▸ Records for the exercise:
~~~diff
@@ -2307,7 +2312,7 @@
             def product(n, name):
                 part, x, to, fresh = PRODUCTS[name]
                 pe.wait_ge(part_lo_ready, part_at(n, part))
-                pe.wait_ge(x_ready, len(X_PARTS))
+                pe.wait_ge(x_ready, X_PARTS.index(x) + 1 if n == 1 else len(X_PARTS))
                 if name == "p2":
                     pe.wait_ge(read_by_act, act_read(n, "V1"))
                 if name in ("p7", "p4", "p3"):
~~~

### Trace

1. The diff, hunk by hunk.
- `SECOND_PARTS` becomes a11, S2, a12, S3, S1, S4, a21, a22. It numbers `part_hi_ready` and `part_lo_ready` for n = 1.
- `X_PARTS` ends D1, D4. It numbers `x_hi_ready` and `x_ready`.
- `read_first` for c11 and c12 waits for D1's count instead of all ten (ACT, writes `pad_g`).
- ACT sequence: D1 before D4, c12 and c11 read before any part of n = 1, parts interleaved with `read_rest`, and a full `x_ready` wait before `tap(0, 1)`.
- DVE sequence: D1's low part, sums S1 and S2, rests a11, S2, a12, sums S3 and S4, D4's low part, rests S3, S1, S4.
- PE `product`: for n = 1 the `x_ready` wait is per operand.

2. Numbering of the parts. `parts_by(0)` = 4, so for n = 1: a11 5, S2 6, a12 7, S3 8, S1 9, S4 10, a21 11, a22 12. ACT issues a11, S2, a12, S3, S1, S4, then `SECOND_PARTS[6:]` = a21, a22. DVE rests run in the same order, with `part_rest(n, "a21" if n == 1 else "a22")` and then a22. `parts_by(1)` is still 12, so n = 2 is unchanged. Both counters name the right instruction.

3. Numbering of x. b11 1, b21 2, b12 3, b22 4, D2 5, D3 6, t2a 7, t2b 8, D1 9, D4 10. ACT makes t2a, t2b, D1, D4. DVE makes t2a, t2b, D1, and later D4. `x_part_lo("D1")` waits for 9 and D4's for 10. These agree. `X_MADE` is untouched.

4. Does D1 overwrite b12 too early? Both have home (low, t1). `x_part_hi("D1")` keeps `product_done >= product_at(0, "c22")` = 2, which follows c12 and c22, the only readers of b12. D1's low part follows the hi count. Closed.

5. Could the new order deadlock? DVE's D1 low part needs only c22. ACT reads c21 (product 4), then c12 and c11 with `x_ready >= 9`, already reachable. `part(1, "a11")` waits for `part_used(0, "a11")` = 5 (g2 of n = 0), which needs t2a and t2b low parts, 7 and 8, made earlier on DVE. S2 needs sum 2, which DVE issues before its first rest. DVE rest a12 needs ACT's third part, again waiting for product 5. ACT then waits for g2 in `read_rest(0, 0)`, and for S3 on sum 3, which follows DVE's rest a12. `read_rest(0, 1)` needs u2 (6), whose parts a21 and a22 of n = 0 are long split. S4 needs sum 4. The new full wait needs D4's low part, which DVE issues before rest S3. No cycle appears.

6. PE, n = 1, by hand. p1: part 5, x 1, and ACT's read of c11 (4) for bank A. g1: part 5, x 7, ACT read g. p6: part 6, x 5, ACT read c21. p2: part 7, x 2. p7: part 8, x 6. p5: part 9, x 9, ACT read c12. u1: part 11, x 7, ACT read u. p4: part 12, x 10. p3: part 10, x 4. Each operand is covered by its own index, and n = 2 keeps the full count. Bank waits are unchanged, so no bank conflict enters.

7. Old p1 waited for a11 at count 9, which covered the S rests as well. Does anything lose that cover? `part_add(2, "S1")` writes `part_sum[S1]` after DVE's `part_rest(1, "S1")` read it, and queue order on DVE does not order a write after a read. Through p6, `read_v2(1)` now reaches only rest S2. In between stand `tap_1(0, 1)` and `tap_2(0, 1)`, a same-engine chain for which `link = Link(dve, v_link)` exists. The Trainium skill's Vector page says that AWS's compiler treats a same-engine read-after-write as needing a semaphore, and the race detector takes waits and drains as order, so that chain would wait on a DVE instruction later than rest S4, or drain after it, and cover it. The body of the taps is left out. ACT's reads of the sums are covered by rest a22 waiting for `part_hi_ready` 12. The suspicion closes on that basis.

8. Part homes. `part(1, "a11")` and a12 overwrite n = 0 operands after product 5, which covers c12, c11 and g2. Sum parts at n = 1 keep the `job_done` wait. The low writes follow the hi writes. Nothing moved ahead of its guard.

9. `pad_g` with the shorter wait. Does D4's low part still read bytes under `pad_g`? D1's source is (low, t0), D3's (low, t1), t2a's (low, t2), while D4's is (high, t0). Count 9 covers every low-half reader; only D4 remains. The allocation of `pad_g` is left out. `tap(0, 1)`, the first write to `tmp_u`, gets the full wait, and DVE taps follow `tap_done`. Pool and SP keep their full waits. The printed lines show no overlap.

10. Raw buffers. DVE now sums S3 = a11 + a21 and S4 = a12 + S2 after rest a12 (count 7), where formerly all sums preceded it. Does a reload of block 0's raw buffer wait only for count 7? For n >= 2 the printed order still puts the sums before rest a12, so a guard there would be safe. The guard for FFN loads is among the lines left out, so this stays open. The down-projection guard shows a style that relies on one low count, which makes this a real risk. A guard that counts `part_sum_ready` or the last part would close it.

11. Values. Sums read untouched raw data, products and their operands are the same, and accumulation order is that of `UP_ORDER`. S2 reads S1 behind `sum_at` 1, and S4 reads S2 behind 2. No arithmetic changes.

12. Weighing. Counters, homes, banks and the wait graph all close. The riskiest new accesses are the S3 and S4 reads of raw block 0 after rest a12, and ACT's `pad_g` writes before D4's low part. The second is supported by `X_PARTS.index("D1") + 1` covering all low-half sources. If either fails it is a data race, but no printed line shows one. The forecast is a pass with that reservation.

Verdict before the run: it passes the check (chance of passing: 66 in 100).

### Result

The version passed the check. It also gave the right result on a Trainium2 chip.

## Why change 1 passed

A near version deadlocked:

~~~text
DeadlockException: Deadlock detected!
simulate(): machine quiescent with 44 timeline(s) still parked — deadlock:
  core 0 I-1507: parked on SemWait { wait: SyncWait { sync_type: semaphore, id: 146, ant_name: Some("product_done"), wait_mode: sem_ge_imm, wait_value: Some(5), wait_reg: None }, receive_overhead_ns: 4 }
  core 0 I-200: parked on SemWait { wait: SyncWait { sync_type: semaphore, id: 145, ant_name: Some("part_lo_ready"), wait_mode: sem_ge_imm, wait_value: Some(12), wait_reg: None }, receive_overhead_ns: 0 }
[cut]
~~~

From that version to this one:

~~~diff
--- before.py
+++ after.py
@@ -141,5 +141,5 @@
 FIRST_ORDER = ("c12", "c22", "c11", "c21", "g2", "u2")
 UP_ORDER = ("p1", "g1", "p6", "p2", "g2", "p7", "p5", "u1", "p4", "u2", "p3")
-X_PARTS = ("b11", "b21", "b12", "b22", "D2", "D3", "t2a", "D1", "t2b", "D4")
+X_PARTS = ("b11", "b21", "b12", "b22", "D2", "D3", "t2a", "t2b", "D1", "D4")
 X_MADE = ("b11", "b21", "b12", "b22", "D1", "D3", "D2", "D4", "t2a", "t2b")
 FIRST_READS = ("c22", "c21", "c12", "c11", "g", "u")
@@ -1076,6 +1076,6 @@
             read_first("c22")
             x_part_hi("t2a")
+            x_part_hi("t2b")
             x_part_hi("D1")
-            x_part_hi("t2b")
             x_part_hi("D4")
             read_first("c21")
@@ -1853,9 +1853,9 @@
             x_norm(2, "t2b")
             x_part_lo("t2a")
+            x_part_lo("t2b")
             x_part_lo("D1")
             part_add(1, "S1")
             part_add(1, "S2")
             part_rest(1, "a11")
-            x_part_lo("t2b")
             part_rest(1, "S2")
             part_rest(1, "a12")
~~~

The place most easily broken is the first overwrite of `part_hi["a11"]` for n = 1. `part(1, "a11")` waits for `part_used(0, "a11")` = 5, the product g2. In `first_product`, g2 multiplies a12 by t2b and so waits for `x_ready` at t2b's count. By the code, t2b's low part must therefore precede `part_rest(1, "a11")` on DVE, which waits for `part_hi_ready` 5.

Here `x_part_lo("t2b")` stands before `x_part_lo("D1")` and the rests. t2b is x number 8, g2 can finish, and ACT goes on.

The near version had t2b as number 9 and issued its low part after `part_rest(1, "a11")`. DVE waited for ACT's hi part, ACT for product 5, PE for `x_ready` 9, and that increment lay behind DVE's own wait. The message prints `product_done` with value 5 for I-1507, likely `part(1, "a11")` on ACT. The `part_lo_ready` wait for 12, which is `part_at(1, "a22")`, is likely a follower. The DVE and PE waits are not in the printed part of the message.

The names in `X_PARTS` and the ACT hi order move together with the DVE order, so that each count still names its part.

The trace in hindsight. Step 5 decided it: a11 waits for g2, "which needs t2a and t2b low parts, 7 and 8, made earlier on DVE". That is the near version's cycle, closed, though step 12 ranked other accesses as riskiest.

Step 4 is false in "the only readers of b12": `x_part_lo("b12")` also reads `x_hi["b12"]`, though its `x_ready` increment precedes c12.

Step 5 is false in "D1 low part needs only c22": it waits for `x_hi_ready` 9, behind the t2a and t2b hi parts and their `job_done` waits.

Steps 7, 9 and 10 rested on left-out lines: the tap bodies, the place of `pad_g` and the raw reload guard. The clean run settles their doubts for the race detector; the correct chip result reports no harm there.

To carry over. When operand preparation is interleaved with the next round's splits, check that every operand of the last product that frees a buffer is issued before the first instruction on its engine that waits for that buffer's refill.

▸ How to complete this task: From the line containing "10. Raw buffers." down to the line containing "11. Values. Sums" in the material above, reproduce every line exactly, including the two end lines.

▸ Output of the exercise:
10. Raw buffers. DVE now sums S3 = a11 + a21 and S4 = a12 + S2 after rest a12 (count 7), where formerly all sums preceded it. Does a reload of block 0's raw buffer wait only for count 7? For n >= 2 the printed order still puts the sums before rest a12, so a guard there would be safe. The guard for FFN loads is among the lines left out, so this stays open. The down-projection guard shows a style that relies on one low count, which makes this a real risk. A guard that counts `part_sum_ready` or the last part would close it.

11. Values. Sums read untouched raw data, products and their operands are the same, and accumulation order is that of `UP_ORDER`. S2 reads S1 behind `sum_at` 1, and S4 reads S2 behind 2. No arithmetic changes.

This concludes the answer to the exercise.